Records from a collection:
=== Begin Enclosure ===
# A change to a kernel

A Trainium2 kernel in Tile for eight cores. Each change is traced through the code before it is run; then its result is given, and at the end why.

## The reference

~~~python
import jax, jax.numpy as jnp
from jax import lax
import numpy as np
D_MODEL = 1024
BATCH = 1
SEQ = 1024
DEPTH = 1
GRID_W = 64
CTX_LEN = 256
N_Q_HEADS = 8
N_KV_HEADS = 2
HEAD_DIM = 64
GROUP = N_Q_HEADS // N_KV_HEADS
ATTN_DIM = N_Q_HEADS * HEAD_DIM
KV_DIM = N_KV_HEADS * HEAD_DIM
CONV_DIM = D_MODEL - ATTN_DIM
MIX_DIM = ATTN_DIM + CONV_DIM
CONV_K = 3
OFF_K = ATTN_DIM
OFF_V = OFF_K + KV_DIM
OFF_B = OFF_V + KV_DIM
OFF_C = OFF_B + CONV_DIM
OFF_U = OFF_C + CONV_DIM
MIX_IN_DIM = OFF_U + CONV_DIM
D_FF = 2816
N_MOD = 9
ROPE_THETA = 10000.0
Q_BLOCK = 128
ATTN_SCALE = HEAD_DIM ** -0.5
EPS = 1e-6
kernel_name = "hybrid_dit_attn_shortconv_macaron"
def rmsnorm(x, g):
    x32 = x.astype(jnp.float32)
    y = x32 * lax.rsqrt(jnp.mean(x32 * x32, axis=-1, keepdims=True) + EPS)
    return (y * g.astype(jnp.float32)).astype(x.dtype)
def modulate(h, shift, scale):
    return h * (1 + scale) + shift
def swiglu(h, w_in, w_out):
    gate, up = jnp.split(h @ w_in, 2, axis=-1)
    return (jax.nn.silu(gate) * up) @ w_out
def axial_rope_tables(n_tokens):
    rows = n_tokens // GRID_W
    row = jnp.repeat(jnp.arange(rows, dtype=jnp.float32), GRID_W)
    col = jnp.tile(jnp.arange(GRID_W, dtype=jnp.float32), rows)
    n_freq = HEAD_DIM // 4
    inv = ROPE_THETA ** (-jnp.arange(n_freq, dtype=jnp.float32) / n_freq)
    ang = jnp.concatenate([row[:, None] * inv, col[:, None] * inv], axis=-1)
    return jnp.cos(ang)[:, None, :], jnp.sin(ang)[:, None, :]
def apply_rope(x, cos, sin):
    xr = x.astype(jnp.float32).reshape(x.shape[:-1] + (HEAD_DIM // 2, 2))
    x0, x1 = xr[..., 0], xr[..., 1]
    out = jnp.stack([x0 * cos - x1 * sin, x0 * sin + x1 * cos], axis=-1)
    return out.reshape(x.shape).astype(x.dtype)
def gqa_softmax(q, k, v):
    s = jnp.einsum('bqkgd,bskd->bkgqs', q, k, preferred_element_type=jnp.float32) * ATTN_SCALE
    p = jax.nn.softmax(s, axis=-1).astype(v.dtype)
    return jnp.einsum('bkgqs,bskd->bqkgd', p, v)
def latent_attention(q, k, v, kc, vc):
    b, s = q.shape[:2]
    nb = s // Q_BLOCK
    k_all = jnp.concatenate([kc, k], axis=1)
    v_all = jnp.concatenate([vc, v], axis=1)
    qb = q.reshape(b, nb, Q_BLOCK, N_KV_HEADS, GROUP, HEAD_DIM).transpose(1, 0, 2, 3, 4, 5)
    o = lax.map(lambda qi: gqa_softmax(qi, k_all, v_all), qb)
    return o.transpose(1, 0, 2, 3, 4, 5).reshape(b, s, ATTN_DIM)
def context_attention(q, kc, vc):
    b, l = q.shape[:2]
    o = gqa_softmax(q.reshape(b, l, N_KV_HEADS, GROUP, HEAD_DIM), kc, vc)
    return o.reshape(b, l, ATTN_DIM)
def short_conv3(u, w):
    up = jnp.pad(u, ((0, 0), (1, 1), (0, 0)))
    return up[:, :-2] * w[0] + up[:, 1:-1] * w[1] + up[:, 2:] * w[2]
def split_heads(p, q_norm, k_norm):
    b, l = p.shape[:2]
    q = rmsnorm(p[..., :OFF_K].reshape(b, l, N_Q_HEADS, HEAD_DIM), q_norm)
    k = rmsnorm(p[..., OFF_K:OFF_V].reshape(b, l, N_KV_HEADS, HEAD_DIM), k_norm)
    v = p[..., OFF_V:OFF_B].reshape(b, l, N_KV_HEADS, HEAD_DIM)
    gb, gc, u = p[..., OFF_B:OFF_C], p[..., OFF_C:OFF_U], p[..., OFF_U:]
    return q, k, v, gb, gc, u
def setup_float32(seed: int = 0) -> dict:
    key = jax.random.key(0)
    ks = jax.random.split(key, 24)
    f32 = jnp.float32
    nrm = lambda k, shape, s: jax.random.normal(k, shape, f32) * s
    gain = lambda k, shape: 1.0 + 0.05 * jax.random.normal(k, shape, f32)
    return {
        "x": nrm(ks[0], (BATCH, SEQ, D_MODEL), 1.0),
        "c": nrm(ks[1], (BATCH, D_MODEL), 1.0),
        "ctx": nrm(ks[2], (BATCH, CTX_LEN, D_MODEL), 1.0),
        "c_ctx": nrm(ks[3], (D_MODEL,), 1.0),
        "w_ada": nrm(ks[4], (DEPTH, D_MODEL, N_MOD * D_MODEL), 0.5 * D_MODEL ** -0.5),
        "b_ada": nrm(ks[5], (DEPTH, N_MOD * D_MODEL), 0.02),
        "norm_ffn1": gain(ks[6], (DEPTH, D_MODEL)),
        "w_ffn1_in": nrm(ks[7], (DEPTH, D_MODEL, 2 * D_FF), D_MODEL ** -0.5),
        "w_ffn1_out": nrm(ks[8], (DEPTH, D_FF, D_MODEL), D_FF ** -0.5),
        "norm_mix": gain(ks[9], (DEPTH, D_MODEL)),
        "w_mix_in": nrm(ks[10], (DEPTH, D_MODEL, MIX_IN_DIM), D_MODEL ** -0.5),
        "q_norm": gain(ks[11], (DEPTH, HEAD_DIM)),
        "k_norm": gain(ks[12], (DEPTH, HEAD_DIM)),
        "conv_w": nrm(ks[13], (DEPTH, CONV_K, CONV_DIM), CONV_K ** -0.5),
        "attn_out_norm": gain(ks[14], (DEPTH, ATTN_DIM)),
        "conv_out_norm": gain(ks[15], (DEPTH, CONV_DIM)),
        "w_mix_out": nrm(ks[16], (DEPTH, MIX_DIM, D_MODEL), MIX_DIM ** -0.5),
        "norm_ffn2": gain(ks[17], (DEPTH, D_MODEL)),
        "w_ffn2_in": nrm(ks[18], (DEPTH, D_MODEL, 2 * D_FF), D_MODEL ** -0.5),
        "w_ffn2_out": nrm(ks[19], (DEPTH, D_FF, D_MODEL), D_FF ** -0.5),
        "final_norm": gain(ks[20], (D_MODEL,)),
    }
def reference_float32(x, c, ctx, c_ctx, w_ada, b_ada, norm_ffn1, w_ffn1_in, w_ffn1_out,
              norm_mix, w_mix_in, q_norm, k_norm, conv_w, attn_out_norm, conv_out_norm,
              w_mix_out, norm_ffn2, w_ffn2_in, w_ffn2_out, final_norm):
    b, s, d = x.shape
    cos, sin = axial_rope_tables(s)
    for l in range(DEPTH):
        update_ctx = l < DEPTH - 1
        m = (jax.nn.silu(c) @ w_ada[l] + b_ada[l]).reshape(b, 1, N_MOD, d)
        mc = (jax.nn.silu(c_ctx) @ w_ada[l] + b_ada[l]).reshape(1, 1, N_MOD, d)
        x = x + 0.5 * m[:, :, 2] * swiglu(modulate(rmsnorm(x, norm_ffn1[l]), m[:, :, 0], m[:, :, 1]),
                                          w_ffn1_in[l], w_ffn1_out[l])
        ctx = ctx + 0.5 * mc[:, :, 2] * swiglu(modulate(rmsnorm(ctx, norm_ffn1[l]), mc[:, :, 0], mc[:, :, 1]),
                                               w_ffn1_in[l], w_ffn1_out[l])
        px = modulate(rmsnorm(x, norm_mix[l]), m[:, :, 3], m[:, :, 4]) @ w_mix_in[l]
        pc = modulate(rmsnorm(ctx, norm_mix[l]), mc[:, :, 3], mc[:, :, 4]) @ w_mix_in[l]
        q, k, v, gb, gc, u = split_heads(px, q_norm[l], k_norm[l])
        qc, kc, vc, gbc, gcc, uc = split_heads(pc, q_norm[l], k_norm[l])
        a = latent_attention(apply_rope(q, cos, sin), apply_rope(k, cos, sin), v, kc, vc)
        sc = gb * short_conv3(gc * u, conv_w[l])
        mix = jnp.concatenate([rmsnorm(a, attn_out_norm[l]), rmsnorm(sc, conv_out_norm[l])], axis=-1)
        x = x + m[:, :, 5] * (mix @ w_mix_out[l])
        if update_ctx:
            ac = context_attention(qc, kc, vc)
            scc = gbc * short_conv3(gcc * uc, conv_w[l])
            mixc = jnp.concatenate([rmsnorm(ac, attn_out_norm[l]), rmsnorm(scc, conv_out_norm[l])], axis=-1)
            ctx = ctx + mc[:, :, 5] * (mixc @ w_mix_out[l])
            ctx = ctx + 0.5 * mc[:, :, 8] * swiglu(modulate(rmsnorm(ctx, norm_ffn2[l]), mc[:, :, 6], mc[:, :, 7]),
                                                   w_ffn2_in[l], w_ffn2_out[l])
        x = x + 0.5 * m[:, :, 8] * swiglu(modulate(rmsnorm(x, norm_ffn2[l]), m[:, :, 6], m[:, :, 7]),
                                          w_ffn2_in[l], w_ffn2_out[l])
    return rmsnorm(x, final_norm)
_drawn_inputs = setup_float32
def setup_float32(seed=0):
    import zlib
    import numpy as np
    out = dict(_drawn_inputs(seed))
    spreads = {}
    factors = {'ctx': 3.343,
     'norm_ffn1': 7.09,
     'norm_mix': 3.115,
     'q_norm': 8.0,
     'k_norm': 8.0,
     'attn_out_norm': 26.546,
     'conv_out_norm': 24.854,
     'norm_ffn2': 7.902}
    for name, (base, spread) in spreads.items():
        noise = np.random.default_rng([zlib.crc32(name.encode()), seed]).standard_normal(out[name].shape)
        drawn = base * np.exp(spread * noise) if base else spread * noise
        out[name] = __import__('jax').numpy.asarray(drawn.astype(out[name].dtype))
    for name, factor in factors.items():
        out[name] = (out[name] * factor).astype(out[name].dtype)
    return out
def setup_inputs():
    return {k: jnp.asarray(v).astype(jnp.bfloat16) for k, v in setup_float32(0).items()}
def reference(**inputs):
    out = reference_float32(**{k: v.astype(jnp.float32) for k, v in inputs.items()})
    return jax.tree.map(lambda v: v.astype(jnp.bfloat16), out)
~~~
=== End Enclosure ===
Looking at the records, how many of the lines contain the string "numpy"? Only the number should be given.

> SOLUTION FOR THIS TASK
4